YOUR OBJECTIVE: Whenever a line below holds the word "check", copy that line.

DATASET EXCERPTS:
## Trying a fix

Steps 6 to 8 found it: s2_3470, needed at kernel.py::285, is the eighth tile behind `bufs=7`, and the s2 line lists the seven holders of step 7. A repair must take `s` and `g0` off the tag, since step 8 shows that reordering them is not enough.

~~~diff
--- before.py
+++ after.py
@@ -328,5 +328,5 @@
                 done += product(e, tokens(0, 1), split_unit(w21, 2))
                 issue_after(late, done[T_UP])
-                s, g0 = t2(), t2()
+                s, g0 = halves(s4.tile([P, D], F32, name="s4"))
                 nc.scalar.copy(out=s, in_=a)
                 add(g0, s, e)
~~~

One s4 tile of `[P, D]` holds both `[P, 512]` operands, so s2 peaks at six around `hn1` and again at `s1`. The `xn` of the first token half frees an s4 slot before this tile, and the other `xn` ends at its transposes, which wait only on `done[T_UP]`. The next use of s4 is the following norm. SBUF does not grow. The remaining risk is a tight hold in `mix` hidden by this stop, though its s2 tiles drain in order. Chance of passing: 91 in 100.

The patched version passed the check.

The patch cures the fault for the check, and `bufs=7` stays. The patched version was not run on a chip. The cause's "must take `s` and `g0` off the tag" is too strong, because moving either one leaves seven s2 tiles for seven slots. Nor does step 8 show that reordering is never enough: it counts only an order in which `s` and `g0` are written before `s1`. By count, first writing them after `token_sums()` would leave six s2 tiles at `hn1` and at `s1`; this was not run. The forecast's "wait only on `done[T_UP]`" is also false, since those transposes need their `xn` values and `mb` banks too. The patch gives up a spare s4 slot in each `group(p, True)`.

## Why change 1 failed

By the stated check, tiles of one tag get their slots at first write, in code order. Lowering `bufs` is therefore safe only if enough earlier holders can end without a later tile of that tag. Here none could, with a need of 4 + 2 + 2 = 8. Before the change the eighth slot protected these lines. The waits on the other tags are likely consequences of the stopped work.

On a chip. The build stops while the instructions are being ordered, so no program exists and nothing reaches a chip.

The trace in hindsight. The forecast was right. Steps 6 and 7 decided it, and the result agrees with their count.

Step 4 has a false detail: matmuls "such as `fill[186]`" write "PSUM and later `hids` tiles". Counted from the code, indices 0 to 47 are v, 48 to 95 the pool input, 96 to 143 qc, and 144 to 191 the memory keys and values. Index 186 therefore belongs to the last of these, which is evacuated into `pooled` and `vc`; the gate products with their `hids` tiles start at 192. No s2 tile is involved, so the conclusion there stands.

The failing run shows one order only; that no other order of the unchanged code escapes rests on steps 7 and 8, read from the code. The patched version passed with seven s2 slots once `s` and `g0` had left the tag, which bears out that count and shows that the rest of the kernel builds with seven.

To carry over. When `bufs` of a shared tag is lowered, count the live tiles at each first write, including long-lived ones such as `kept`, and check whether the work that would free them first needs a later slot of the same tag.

RESPONSE:
The patched version passed the check.
The patch cures the fault for the check, and `bufs=7` stays. The patched version was not run on a chip. The cause's "must take `s` and `g0` off the tag" is too strong, because moving either one leaves seven s2 tiles for seven slots. Nor does step 8 show that reordering is never enough: it counts only an order in which `s` and `g0` are written before `s1`. By count, first writing them after `token_sums()` would leave six s2 tiles at `hn1` and at `s1`; this was not run. The forecast's "wait only on `done[T_UP]`" is also false, since those transposes need their `xn` values and `mb` banks too. The patch gives up a spare s4 slot in each `group(p, True)`.
By the stated check, tiles of one tag get their slots at first write, in code order. Lowering `bufs` is therefore safe only if enough earlier holders can end without a later tile of that tag. Here none could, with a need of 4 + 2 + 2 = 8. Before the change the eighth slot protected these lines. The waits on the other tags are likely consequences of the stopped work.
To carry over. When `bufs` of a shared tag is lowered, count the live tiles at each first write, including long-lived ones such as `kept`, and check whether the work that would free them first needs a later slot of the same tag.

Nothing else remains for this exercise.